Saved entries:
"""
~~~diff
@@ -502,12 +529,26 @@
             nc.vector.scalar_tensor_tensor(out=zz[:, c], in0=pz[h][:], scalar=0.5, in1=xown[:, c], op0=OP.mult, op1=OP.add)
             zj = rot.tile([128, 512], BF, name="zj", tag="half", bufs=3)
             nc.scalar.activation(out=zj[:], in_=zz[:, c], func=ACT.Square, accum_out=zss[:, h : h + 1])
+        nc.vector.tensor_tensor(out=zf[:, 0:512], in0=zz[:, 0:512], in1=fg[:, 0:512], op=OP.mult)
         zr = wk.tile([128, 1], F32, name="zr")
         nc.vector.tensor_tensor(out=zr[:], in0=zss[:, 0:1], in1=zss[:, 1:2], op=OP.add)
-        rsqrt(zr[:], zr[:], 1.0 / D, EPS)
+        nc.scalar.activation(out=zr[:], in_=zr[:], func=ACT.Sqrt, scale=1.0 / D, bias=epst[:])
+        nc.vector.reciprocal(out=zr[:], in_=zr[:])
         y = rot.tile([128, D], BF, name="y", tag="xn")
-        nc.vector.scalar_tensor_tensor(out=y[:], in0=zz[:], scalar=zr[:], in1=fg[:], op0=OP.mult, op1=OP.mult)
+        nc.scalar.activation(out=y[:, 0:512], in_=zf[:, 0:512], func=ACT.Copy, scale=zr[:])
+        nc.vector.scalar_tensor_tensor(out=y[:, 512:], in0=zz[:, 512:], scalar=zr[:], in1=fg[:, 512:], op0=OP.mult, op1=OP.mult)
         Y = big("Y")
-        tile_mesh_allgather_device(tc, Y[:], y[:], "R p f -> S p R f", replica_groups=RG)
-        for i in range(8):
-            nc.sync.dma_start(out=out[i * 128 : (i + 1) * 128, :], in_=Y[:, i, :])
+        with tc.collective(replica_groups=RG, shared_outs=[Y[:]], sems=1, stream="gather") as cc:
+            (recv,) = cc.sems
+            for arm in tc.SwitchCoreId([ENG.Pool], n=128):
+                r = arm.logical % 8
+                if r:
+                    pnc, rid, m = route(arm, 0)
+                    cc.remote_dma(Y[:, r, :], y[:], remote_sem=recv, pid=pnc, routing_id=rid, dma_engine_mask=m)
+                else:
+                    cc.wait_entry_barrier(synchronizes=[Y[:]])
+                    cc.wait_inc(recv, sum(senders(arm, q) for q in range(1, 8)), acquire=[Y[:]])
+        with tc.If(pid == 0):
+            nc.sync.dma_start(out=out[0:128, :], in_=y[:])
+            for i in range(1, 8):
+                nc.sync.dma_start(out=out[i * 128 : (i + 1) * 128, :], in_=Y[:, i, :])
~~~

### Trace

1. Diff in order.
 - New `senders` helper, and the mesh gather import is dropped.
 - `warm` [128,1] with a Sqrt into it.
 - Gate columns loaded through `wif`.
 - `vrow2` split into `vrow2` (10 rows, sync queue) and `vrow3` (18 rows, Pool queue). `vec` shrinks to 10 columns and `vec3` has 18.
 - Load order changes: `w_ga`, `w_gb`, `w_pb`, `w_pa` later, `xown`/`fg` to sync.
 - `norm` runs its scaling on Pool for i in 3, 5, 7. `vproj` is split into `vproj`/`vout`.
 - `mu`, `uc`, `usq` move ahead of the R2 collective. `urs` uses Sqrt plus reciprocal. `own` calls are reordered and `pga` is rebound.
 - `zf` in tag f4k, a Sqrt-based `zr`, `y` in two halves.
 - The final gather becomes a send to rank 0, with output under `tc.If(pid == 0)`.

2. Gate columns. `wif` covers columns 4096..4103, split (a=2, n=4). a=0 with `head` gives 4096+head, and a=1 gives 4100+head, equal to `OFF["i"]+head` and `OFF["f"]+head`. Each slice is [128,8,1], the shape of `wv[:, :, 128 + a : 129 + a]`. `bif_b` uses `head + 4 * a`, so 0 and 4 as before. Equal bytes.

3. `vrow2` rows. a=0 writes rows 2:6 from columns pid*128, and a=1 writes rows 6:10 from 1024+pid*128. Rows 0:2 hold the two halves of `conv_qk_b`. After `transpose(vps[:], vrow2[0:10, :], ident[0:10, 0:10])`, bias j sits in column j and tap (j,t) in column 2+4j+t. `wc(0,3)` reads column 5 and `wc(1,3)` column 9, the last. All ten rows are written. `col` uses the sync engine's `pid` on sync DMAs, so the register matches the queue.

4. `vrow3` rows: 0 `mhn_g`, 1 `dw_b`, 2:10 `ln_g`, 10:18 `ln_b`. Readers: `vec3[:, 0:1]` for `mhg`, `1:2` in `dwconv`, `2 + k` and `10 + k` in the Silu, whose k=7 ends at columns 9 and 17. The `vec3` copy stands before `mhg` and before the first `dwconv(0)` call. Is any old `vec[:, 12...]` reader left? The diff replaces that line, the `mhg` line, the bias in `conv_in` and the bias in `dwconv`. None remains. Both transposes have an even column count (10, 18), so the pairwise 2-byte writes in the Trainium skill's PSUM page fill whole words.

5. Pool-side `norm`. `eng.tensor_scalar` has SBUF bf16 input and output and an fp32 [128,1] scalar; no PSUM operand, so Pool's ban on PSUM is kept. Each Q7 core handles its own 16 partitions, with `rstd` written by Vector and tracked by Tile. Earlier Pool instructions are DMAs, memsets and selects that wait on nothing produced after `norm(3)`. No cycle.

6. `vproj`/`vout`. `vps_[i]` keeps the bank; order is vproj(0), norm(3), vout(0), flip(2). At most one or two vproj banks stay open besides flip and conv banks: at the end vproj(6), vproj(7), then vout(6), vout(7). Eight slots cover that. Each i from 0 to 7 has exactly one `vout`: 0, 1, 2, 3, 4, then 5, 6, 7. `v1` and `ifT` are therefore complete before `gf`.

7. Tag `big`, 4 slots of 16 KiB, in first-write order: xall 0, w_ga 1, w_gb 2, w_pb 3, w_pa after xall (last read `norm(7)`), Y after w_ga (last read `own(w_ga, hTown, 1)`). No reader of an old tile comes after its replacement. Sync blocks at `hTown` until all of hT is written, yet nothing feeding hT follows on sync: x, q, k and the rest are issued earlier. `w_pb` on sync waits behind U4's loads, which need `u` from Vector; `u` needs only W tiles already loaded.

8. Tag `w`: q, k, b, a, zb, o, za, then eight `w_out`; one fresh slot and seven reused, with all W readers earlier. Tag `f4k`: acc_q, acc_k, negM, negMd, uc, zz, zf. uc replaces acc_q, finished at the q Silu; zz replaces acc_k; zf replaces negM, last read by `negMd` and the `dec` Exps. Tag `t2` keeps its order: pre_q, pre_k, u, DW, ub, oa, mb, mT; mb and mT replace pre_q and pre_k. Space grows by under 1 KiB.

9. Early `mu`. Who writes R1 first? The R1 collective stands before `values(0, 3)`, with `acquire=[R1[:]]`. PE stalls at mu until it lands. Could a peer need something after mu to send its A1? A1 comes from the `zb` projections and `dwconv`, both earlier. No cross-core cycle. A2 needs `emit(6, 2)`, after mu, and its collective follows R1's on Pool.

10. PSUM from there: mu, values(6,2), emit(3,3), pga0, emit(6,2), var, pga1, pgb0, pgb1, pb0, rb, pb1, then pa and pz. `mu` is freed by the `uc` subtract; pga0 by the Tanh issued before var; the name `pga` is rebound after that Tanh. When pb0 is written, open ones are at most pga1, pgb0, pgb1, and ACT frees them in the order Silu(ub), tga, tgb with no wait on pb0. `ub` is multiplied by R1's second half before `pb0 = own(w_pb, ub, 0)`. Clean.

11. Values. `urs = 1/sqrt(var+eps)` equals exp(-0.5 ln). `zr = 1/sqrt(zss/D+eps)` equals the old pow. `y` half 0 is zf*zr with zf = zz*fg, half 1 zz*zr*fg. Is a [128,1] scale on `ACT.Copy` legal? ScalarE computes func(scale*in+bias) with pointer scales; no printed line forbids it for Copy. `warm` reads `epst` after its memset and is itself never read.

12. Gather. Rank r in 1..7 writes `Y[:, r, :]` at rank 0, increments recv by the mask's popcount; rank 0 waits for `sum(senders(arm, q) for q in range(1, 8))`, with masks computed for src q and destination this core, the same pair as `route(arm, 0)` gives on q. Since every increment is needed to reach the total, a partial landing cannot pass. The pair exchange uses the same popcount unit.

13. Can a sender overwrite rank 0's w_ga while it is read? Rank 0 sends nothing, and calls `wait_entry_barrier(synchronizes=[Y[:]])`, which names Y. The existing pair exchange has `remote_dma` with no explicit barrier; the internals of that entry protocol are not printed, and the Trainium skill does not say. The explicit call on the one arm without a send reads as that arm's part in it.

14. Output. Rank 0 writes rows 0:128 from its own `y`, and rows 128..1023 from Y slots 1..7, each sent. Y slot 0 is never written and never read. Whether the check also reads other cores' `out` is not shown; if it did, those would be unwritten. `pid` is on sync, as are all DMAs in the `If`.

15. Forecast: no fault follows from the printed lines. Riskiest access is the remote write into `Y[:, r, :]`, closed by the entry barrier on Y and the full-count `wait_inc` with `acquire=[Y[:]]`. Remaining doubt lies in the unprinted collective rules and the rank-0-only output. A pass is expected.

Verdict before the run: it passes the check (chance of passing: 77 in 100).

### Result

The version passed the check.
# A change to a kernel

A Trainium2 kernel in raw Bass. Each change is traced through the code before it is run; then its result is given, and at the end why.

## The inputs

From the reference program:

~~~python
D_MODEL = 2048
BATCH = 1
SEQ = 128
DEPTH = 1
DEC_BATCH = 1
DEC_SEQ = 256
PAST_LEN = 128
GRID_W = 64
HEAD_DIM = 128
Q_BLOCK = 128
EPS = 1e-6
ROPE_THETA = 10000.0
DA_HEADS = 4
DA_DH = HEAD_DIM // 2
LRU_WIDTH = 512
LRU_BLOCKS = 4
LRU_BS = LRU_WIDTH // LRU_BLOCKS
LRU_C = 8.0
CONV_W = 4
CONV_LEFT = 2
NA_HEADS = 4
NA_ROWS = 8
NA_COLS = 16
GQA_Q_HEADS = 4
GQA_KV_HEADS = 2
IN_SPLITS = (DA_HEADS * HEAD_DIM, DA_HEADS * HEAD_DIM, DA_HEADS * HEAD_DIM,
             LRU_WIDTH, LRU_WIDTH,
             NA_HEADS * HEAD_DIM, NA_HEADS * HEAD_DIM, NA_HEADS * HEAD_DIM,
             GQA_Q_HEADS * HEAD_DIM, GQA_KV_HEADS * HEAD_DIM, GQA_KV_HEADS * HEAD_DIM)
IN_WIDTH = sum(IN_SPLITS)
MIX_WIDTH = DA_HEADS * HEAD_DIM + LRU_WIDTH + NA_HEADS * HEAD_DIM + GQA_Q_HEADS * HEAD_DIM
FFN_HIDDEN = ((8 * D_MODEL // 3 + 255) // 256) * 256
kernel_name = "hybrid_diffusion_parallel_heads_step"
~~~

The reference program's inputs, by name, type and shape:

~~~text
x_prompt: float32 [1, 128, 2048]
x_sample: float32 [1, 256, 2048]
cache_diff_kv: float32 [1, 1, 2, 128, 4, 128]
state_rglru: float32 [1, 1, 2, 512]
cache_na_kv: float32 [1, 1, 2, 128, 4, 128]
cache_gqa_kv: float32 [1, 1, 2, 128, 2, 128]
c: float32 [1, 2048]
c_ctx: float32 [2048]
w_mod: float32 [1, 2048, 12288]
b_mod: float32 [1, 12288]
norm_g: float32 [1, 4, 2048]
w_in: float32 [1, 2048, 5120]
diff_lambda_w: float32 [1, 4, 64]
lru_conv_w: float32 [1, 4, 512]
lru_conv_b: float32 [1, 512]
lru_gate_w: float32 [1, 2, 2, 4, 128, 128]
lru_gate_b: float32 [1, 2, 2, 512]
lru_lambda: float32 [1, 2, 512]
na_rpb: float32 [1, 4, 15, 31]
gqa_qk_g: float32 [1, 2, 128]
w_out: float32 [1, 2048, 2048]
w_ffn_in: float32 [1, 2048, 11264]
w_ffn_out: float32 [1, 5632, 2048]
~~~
"""
What you should do:
Every line from the line containing "import is dropped." through the line containing "matches the queue." in the records above must be retyped exactly. Leave out the rest.

Output below:
 - New `senders` helper, and the mesh gather import is dropped.
 - `warm` [128,1] with a Sqrt into it.
 - Gate columns loaded through `wif`.
 - `vrow2` split into `vrow2` (10 rows, sync queue) and `vrow3` (18 rows, Pool queue). `vec` shrinks to 10 columns and `vec3` has 18.
 - Load order changes: `w_ga`, `w_gb`, `w_pb`, `w_pa` later, `xown`/`fg` to sync.
 - `norm` runs its scaling on Pool for i in 3, 5, 7. `vproj` is split into `vproj`/`vout`.
 - `mu`, `uc`, `usq` move ahead of the R2 collective. `urs` uses Sqrt plus reciprocal. `own` calls are reordered and `pga` is rebound.
 - `zf` in tag f4k, a Sqrt-based `zr`, `y` in two halves.
 - The final gather becomes a send to rank 0, with output under `tc.If(pid == 0)`.

2. Gate columns. `wif` covers columns 4096..4103, split (a=2, n=4). a=0 with `head` gives 4096+head, and a=1 gives 4100+head, equal to `OFF["i"]+head` and `OFF["f"]+head`. Each slice is [128,8,1], the shape of `wv[:, :, 128 + a : 129 + a]`. `bif_b` uses `head + 4 * a`, so 0 and 4 as before. Equal bytes.

3. `vrow2` rows. a=0 writes rows 2:6 from columns pid*128, and a=1 writes rows 6:10 from 1024+pid*128. Rows 0:2 hold the two halves of `conv_qk_b`. After `transpose(vps[:], vrow2[0:10, :], ident[0:10, 0:10])`, bias j sits in column j and tap (j,t) in column 2+4j+t. `wc(0,3)` reads column 5 and `wc(1,3)` column 9, the last. All ten rows are written. `col` uses the sync engine's `pid` on sync DMAs, so the register matches the queue.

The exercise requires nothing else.